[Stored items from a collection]
○ ○ ○ ○ ○

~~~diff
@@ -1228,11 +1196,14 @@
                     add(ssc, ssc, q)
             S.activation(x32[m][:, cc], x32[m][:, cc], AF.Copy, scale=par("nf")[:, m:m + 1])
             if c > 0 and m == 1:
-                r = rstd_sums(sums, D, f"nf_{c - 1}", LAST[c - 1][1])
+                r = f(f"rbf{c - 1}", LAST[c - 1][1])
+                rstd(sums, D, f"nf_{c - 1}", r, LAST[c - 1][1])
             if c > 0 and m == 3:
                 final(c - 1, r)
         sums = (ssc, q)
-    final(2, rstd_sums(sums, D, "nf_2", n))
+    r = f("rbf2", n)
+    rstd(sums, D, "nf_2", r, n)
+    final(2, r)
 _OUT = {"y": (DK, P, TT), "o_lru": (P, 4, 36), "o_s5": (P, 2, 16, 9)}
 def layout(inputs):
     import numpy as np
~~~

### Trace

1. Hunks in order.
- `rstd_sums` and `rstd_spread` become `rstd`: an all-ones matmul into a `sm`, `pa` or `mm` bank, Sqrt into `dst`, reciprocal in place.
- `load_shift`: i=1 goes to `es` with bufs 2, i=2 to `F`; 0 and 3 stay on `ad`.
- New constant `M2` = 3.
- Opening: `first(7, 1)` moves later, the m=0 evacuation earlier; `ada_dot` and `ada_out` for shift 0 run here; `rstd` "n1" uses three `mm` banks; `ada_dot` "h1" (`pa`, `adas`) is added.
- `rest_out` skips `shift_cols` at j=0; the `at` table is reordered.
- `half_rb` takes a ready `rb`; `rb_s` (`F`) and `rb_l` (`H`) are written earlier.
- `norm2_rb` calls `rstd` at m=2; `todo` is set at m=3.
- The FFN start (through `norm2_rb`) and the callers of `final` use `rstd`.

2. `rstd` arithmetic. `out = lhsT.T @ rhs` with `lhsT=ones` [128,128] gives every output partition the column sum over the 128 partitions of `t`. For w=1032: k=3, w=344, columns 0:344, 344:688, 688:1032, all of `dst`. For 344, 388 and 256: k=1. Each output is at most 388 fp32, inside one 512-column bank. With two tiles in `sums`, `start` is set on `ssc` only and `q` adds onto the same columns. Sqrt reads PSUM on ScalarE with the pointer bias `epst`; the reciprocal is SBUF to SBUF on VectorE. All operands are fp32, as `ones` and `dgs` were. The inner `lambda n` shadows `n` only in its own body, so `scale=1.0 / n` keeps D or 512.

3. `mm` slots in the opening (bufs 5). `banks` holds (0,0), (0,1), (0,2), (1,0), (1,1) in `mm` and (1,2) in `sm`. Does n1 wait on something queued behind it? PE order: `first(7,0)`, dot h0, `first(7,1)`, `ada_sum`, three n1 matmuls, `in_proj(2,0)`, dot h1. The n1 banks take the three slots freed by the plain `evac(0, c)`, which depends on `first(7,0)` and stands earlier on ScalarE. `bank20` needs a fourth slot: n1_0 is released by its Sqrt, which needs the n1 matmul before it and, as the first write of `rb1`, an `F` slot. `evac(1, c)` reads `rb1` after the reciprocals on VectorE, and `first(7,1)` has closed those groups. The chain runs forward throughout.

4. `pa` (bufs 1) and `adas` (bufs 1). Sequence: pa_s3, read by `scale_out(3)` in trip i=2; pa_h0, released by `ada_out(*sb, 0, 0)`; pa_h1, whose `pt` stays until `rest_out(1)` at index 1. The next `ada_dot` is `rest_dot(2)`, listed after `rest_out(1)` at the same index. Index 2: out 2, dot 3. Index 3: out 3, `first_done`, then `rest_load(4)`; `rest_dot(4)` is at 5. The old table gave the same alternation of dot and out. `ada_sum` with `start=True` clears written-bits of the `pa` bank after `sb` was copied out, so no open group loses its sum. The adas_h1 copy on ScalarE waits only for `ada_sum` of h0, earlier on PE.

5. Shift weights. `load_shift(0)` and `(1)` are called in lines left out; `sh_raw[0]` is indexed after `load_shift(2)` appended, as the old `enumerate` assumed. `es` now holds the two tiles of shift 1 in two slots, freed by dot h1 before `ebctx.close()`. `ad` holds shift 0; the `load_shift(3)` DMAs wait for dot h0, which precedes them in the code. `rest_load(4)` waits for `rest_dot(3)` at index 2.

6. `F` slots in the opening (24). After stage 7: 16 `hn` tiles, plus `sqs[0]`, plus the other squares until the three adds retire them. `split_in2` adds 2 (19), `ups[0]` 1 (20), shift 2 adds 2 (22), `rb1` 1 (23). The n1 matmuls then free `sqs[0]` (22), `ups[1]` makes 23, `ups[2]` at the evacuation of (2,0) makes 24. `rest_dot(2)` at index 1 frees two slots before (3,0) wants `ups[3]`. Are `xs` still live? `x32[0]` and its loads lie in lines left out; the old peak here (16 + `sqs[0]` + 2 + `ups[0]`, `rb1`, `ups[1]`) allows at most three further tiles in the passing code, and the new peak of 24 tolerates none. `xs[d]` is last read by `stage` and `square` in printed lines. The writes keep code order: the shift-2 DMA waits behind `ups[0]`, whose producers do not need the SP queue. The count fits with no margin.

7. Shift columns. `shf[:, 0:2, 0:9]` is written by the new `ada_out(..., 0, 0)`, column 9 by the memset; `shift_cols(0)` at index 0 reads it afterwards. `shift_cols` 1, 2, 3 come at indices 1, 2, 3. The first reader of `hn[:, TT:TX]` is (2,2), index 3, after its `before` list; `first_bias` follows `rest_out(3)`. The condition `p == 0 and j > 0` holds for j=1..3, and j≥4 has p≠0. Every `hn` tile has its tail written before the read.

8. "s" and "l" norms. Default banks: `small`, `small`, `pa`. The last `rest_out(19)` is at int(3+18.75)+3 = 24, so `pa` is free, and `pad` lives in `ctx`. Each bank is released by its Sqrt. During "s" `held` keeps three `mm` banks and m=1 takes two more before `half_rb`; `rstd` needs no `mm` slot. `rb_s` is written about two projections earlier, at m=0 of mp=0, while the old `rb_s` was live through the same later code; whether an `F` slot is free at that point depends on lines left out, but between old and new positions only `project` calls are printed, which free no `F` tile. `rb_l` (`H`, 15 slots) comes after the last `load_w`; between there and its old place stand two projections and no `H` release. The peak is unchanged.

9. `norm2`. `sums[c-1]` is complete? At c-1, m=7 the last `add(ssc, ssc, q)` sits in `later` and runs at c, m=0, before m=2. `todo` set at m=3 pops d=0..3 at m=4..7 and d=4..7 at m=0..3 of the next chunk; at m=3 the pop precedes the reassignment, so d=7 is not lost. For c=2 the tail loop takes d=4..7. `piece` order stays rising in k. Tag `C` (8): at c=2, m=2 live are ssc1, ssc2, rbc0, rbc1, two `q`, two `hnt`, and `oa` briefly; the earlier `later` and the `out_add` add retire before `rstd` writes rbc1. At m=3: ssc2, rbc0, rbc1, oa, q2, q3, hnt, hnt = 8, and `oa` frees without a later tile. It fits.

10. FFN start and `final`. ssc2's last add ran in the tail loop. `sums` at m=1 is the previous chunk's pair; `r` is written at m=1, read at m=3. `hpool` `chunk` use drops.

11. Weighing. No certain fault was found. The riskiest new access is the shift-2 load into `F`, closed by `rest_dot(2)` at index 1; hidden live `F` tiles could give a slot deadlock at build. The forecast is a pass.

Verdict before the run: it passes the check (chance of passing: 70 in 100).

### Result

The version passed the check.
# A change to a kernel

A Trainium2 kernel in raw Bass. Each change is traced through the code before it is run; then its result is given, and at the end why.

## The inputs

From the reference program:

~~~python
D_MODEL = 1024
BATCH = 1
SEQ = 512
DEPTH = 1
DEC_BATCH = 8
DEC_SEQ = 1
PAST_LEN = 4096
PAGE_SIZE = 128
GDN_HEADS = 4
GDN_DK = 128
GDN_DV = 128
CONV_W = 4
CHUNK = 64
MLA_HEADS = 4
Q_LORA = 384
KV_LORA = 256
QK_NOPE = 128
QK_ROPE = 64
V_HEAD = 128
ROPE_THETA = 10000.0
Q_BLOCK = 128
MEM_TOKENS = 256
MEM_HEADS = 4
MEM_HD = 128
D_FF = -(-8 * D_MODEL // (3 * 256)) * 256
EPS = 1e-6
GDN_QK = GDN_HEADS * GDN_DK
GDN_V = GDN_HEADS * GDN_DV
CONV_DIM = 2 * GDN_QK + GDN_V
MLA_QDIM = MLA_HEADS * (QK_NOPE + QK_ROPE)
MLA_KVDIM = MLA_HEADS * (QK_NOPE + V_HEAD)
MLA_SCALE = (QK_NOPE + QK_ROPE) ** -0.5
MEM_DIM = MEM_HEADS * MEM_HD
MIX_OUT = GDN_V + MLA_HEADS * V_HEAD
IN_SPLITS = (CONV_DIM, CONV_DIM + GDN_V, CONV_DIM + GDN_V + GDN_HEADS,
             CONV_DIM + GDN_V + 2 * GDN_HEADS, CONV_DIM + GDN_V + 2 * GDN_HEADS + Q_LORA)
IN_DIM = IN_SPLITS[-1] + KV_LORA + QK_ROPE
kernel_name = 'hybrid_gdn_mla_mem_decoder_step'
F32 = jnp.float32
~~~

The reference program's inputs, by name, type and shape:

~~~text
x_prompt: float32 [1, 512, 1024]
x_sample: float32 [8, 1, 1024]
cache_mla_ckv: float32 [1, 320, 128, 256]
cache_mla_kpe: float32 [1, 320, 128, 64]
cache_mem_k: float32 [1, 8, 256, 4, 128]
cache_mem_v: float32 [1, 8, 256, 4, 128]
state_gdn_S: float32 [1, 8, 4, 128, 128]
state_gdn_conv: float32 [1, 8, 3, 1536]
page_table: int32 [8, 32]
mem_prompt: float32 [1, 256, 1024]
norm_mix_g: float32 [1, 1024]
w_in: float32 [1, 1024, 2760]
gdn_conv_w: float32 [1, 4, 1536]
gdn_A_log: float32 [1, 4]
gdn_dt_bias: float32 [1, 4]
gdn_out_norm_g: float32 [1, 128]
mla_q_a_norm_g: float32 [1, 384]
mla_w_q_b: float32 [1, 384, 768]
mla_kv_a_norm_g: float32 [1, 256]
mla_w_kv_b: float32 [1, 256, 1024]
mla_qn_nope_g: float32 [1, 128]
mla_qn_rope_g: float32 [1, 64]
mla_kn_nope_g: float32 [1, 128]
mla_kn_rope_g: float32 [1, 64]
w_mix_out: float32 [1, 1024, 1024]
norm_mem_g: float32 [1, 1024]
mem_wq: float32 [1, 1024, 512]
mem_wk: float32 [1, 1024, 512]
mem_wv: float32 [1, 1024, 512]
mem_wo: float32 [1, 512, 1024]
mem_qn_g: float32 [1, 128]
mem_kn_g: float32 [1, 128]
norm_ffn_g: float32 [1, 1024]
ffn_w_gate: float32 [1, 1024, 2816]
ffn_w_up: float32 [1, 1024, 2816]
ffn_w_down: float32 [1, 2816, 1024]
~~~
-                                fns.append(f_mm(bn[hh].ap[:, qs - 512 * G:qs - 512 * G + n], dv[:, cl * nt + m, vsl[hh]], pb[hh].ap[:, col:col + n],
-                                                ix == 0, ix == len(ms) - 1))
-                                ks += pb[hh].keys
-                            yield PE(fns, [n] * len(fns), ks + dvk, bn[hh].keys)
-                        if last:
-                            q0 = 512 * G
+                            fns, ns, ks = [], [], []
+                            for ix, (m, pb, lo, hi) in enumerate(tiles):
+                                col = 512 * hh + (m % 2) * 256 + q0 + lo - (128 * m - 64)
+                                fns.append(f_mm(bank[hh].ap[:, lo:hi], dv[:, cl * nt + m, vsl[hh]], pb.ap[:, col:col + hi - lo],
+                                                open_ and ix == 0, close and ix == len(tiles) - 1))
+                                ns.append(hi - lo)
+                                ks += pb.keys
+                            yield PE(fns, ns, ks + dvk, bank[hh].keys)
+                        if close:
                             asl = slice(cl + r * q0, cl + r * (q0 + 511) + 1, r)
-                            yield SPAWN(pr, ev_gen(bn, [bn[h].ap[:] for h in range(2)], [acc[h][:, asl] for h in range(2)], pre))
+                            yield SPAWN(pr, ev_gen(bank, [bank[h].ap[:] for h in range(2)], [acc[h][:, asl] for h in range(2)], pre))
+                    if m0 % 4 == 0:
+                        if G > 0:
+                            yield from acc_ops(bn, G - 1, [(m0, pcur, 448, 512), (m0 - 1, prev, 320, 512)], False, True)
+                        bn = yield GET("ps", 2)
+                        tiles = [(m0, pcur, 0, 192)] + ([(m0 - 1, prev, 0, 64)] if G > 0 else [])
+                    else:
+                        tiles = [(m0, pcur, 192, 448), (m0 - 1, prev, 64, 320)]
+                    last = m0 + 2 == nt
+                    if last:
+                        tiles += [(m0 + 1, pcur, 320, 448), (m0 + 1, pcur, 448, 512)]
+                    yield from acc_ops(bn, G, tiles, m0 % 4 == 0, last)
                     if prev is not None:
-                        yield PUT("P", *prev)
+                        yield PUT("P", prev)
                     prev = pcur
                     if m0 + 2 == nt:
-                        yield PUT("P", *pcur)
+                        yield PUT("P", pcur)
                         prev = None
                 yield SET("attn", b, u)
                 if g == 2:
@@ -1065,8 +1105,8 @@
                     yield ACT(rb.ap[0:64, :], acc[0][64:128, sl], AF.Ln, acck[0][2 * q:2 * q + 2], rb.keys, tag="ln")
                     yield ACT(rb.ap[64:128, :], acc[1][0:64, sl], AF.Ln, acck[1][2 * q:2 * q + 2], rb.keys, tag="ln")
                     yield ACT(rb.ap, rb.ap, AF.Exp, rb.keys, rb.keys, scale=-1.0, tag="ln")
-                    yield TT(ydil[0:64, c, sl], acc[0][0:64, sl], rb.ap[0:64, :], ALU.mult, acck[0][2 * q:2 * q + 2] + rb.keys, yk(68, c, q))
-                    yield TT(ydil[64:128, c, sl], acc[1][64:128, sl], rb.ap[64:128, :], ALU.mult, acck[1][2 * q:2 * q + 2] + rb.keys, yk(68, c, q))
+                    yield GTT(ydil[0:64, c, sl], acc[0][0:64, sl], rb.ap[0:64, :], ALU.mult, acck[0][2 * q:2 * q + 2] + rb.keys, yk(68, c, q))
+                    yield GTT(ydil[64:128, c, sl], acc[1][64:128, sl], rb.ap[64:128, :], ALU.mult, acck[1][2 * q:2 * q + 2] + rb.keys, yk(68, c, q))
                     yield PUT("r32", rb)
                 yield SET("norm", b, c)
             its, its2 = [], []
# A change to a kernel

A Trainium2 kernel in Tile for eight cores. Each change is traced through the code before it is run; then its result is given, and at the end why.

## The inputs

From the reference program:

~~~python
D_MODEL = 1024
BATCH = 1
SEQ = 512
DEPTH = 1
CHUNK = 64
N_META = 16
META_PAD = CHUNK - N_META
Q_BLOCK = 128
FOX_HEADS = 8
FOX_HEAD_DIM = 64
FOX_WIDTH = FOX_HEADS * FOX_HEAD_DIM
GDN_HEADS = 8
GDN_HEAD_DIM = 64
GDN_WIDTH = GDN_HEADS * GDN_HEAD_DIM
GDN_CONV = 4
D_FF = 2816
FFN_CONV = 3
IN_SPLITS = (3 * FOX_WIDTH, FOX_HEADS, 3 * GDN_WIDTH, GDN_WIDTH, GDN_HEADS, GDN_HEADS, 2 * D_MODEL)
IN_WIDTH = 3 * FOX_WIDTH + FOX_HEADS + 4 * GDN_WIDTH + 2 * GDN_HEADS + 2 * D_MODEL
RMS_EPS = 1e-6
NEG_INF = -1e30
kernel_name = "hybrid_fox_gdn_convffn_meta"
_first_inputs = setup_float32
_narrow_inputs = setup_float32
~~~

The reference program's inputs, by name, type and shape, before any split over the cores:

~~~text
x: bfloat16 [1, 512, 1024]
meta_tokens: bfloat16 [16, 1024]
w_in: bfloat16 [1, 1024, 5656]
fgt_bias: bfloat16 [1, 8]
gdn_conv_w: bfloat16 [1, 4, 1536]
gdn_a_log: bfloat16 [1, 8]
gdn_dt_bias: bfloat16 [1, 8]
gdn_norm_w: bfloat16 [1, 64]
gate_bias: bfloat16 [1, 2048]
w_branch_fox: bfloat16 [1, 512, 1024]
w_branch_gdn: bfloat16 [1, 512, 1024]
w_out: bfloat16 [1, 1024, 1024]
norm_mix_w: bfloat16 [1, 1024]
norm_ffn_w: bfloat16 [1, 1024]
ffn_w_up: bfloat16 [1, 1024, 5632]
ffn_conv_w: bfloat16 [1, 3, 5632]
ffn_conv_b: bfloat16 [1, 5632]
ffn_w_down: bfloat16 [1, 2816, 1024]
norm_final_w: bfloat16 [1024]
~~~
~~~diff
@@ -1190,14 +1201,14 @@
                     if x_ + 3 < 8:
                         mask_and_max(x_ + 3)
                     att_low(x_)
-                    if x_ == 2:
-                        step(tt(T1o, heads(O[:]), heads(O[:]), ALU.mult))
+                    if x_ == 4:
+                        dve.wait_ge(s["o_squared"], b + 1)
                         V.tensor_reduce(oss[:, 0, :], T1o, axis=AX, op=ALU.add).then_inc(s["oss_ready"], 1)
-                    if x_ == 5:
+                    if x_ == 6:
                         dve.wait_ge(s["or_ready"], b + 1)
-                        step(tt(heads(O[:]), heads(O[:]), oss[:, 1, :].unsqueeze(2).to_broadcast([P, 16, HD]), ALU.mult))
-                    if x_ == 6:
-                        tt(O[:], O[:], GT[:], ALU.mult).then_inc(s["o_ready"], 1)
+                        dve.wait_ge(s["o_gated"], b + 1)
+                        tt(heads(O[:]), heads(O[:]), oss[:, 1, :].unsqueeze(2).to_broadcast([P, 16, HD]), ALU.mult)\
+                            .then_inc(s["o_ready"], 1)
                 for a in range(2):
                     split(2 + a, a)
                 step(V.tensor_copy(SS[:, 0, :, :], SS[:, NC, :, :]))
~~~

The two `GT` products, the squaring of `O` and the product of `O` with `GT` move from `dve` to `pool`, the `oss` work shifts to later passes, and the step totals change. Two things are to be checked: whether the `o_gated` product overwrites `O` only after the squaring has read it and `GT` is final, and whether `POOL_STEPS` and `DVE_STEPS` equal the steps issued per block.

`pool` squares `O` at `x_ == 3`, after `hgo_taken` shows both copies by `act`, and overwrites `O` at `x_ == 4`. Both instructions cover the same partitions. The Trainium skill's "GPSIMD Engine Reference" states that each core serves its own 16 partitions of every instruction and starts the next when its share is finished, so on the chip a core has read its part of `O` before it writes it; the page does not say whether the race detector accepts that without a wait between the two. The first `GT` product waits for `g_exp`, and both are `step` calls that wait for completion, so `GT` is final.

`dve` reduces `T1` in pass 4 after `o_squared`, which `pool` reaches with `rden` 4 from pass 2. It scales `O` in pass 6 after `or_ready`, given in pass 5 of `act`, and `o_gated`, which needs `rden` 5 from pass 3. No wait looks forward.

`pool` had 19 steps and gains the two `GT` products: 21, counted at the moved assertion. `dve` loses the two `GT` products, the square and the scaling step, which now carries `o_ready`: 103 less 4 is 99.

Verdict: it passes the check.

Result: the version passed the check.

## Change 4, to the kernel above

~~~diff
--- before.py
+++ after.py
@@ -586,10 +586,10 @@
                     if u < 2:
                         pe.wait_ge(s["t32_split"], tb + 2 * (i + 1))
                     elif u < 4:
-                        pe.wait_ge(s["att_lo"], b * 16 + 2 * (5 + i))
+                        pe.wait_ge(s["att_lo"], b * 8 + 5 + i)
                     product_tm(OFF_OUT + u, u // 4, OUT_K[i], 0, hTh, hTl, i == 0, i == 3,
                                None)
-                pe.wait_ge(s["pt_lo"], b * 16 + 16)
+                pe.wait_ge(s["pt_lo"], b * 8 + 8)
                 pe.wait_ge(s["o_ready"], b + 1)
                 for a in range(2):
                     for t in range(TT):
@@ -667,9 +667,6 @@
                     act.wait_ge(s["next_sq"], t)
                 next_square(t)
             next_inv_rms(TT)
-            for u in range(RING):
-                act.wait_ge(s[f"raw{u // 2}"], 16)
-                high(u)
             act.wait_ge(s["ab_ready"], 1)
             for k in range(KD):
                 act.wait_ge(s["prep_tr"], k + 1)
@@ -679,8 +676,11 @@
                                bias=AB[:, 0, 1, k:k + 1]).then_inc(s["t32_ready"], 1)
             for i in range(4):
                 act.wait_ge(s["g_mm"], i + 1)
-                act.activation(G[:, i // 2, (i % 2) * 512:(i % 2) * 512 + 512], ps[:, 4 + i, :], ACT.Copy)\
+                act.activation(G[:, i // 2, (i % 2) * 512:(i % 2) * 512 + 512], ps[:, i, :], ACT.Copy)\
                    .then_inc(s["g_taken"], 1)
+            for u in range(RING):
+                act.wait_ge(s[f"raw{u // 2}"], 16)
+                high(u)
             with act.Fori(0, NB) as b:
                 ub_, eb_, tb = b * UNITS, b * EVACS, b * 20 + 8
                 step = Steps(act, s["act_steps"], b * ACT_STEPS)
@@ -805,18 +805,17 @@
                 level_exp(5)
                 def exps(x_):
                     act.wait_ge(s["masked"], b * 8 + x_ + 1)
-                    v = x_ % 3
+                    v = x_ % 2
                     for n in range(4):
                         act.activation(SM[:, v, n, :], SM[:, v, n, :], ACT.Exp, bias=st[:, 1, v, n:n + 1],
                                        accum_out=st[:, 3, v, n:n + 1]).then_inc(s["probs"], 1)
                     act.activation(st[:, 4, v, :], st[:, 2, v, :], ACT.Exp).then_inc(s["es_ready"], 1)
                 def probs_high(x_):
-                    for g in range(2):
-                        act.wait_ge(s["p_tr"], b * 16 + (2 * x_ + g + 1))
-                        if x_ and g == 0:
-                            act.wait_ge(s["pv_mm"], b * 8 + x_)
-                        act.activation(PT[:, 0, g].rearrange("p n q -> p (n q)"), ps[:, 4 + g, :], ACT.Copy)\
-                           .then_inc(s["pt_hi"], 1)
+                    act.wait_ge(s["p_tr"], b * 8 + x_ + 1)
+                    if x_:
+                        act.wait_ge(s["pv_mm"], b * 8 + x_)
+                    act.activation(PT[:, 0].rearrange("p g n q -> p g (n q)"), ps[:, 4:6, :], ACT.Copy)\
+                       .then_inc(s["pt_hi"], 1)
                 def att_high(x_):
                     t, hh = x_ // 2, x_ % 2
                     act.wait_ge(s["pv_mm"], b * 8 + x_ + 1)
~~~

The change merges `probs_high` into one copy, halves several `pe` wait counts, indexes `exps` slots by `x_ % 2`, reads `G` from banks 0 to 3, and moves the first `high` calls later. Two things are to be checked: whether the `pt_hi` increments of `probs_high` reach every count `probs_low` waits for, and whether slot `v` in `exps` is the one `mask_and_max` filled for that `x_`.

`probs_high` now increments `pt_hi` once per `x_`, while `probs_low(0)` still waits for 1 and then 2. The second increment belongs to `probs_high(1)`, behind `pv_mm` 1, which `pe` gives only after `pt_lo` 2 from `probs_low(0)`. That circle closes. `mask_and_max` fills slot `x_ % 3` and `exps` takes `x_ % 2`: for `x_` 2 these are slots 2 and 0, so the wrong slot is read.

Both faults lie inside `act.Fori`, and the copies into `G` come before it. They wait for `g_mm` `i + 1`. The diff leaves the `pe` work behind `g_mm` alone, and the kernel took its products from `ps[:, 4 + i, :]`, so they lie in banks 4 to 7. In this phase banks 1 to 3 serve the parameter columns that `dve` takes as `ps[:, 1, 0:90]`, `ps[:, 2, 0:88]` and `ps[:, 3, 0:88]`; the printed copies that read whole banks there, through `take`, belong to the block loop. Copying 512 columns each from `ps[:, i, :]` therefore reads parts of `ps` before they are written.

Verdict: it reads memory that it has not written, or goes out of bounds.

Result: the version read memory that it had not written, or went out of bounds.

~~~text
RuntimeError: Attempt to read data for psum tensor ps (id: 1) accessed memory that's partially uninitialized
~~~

○ ○ ○ ○ ○

- **DESCRIPTION OF THE TASK**:
Search the records above for the word "bufs", then say how many lines contain it. Give the number alone.

- **SOLVED PROBLEM**:
3